• Your assignment: Your answer must consist of every line from the data below that includes the word "SBUF".

--------

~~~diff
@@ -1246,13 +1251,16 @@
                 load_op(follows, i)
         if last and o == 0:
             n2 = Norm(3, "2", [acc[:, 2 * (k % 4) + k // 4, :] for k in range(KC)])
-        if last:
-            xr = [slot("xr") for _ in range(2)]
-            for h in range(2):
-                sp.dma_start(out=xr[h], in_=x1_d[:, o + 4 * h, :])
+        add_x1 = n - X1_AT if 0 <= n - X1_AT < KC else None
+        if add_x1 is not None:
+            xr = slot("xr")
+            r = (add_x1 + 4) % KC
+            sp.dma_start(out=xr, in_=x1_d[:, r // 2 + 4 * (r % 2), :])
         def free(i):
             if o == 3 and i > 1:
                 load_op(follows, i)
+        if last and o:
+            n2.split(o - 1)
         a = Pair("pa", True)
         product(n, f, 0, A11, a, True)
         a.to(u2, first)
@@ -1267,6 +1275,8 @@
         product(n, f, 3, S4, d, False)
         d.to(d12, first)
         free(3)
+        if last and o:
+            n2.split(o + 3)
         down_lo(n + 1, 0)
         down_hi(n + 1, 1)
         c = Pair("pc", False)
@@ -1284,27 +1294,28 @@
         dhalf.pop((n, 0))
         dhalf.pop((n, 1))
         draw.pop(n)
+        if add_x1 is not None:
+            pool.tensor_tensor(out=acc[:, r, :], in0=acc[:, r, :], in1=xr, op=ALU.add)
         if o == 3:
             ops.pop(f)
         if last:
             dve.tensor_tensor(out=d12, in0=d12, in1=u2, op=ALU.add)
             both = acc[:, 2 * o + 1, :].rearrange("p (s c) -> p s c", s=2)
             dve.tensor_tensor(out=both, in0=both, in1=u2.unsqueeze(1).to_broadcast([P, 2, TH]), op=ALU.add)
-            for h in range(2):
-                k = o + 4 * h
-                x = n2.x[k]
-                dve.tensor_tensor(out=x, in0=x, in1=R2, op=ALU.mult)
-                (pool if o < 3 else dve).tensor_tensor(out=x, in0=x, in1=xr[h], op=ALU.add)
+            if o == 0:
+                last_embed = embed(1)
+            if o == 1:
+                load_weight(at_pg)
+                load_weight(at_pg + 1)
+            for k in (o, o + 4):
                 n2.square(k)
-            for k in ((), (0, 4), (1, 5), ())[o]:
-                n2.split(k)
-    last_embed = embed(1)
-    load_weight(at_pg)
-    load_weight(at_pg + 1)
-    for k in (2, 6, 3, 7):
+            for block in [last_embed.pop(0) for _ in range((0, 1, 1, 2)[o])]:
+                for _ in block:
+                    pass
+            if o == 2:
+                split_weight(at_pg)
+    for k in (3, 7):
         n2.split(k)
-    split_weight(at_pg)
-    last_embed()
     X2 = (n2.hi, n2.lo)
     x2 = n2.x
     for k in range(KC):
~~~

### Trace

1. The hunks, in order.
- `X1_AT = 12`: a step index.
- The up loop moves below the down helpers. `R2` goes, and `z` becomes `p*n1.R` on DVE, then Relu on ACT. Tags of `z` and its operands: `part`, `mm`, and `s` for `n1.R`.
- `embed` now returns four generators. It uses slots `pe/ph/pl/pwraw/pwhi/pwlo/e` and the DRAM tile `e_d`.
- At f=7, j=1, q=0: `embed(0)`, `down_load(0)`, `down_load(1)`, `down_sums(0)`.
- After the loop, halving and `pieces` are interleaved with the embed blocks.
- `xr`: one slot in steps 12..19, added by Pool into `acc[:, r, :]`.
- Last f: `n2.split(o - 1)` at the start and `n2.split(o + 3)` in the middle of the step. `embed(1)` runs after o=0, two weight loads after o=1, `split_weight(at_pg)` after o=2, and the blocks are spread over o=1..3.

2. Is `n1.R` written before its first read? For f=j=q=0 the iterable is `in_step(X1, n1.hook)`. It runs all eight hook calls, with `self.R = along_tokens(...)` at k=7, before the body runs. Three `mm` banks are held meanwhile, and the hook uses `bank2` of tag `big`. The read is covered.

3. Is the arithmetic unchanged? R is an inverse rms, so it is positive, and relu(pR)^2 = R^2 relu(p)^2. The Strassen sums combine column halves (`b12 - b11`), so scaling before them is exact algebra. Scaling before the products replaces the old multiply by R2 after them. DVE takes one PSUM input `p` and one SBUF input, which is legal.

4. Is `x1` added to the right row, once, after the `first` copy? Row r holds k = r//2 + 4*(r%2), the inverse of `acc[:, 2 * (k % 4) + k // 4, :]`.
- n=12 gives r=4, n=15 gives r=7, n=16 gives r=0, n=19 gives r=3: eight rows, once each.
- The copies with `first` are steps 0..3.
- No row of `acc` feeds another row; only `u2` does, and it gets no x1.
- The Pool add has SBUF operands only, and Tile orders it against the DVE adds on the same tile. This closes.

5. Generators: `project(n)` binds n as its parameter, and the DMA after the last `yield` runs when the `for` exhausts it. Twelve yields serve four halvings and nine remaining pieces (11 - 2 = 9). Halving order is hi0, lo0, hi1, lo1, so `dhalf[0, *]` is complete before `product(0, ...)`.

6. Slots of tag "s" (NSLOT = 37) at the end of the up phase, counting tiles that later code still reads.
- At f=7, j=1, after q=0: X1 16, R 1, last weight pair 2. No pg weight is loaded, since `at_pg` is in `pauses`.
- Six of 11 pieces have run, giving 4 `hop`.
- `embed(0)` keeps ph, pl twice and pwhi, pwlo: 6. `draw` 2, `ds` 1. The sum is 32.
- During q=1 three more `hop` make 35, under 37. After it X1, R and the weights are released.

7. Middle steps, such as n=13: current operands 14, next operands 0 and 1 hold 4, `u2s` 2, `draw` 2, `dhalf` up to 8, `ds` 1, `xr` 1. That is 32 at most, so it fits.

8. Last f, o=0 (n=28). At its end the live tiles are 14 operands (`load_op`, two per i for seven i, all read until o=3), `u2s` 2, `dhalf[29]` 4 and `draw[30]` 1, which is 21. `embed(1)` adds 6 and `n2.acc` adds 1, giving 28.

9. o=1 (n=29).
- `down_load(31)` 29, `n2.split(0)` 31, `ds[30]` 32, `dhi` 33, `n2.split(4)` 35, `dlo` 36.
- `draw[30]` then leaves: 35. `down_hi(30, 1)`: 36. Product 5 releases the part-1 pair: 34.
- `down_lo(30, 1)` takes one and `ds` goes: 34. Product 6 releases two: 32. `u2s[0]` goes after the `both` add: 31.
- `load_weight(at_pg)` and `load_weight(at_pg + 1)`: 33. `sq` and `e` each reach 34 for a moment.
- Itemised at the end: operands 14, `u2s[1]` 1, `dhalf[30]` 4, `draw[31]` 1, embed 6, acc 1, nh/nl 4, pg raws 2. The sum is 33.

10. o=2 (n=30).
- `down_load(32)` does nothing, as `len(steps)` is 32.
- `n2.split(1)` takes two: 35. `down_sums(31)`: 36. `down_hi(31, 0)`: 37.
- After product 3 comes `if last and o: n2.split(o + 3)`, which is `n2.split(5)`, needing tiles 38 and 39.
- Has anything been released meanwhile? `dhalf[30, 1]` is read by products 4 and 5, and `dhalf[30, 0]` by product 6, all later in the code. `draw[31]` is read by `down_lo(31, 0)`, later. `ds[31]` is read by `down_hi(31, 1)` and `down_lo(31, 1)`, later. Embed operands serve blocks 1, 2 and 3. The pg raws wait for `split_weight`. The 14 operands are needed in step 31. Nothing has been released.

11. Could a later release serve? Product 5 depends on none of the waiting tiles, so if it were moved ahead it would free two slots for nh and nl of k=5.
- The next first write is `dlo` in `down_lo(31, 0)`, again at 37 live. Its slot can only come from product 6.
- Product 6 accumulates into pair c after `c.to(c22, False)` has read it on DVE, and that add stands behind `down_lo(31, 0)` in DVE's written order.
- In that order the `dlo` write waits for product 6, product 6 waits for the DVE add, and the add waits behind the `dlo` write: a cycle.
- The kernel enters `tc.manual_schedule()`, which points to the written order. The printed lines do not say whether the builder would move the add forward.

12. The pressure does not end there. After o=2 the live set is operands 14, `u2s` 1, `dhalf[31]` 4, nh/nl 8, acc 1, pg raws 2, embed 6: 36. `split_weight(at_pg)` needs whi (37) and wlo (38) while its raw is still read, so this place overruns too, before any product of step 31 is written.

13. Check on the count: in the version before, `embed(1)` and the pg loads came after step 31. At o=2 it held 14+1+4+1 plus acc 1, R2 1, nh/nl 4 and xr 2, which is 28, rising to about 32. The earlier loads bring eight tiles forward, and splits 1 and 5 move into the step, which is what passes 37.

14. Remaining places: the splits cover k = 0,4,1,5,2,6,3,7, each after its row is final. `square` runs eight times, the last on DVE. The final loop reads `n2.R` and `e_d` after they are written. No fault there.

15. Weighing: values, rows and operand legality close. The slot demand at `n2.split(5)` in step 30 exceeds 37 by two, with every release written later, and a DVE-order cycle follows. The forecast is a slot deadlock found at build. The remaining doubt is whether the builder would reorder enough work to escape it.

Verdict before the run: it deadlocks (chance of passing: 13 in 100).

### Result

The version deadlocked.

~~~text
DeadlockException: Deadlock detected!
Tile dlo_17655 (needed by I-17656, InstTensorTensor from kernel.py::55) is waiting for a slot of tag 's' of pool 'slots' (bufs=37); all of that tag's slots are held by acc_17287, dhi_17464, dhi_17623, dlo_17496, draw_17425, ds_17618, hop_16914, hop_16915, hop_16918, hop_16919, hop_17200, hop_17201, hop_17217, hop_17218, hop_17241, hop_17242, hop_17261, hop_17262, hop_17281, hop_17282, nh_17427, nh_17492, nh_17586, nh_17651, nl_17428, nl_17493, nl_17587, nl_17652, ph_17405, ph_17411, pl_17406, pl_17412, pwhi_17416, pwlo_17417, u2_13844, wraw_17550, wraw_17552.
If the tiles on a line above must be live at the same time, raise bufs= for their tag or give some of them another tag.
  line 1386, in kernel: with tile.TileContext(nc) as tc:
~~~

--------

• Result for this exercise:
3. Is the arithmetic unchanged? R is an inverse rms, so it is positive, and relu(pR)^2 = R^2 relu(p)^2. The Strassen sums combine column halves (`b12 - b11`), so scaling before them is exact algebra. Scaling before the products replaces the old multiply by R2 after them. DVE takes one PSUM input `p` and one SBUF input, which is legal.
- The Pool add has SBUF operands only, and Tile orders it against the DVE adds on the same tile. This closes.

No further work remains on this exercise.